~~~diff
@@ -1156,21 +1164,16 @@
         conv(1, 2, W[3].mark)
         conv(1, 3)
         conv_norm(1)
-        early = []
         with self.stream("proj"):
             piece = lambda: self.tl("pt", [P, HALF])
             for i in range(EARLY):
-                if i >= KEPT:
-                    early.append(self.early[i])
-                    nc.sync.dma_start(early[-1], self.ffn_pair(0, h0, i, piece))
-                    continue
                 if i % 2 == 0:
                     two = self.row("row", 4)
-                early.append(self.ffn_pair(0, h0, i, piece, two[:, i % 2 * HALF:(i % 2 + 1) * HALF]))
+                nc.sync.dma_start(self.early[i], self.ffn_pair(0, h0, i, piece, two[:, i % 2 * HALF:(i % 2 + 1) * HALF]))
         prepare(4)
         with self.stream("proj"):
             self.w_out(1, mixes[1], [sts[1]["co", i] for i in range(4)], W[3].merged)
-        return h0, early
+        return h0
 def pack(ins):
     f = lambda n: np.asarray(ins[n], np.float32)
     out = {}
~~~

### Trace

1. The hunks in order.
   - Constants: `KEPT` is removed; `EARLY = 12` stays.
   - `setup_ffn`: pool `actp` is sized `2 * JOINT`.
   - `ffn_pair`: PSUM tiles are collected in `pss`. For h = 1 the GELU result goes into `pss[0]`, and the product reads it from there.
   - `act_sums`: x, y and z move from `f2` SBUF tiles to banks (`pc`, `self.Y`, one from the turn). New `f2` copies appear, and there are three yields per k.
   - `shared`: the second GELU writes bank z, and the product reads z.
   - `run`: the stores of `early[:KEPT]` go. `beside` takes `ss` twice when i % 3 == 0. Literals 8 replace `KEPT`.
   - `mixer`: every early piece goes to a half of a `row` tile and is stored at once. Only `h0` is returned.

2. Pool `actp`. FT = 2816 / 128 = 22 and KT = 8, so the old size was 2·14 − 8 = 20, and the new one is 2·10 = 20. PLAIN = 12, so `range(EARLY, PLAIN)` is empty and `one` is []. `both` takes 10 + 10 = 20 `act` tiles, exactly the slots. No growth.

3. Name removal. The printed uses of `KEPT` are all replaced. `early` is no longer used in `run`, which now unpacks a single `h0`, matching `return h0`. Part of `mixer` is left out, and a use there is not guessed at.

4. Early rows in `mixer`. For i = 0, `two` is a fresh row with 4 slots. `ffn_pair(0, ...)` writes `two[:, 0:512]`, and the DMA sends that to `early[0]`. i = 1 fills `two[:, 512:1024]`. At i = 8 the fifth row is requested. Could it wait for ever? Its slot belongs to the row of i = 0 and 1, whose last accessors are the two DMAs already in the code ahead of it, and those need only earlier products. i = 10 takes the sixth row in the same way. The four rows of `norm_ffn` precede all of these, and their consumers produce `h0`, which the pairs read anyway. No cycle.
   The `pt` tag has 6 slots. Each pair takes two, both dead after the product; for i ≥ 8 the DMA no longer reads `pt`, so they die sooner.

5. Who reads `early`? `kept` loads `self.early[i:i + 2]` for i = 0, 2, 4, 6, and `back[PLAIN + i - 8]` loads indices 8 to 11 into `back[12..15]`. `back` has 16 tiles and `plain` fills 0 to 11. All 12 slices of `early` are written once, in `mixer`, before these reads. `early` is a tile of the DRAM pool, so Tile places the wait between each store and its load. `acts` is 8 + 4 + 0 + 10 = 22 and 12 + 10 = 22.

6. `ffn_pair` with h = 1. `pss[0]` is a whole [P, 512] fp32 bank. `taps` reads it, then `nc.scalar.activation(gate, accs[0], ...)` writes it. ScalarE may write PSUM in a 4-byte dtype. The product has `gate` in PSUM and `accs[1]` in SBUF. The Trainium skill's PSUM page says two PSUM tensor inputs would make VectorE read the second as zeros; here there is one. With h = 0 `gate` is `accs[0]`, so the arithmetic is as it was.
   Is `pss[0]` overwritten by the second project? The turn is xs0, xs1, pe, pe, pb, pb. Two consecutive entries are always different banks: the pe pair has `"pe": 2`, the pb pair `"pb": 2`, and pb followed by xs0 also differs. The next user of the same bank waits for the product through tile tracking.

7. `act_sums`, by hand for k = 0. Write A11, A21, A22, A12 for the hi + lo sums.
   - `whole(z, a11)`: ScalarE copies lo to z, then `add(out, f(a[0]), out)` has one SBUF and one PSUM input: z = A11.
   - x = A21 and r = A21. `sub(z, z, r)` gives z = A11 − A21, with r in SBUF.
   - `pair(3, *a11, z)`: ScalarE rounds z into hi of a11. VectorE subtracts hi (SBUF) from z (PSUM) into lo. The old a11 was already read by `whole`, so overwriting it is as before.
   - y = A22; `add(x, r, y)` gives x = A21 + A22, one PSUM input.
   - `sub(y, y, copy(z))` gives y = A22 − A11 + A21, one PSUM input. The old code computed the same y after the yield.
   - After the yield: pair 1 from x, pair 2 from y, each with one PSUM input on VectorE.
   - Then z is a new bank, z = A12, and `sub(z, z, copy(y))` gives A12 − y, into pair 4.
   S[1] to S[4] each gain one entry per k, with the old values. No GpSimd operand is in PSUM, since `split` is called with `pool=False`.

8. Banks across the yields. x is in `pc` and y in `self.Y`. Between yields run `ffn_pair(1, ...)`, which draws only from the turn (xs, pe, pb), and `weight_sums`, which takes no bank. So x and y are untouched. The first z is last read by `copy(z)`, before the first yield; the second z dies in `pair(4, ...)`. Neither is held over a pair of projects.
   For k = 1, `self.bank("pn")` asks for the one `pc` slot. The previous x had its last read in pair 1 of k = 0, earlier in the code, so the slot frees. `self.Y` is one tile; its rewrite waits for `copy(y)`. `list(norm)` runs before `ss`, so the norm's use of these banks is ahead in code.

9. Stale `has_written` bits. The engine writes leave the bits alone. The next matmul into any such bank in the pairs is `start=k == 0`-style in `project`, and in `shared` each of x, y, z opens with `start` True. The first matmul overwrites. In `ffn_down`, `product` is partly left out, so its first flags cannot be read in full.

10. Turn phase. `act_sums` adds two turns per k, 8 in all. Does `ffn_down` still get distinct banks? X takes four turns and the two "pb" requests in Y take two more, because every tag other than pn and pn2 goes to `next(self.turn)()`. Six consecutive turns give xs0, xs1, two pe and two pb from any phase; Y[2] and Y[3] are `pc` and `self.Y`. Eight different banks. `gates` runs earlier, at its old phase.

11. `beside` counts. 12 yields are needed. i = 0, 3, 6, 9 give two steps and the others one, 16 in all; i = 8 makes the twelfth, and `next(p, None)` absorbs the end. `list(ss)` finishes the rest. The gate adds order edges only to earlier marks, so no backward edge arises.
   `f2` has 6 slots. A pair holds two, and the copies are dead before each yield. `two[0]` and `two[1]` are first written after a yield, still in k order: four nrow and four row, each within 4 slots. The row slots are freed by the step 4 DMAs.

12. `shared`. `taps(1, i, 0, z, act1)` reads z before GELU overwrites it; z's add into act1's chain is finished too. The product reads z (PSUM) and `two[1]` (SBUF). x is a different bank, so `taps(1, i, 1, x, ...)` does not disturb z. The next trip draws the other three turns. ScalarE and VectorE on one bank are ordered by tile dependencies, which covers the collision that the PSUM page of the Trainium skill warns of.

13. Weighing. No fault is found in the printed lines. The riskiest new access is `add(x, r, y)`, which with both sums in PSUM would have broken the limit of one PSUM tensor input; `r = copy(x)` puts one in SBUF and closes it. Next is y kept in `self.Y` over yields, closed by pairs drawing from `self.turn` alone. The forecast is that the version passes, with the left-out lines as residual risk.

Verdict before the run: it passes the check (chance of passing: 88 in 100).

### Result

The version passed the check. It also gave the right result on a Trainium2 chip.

• _The task_
Among the entries above, locate the lines containing "through tile tracking." and "- Then z is", and transcribe exactly those two lines and all lines between.

• _Answer below_
   Is `pss[0]` overwritten by the second project? The turn is xs0, xs1, pe, pe, pb, pb. Two consecutive entries are always different banks: the pe pair has `"pe": 2`, the pb pair `"pb": 2`, and pb followed by xs0 also differs. The next user of the same bank waits for the product through tile tracking.

7. `act_sums`, by hand for k = 0. Write A11, A21, A22, A12 for the hi + lo sums.
   - `whole(z, a11)`: ScalarE copies lo to z, then `add(out, f(a[0]), out)` has one SBUF and one PSUM input: z = A11.
   - x = A21 and r = A21. `sub(z, z, r)` gives z = A11 − A21, with r in SBUF.
   - `pair(3, *a11, z)`: ScalarE rounds z into hi of a11. VectorE subtracts hi (SBUF) from z (PSUM) into lo. The old a11 was already read by `whole`, so overwriting it is as before.
   - y = A22; `add(x, r, y)` gives x = A21 + A22, one PSUM input.
   - `sub(y, y, copy(z))` gives y = A22 − A11 + A21, one PSUM input. The old code computed the same y after the yield.
   - After the yield: pair 1 from x, pair 2 from y, each with one PSUM input on VectorE.
   - Then z is a new bank, z = A12, and `sub(z, z, copy(y))` gives A12 − y, into pair 4.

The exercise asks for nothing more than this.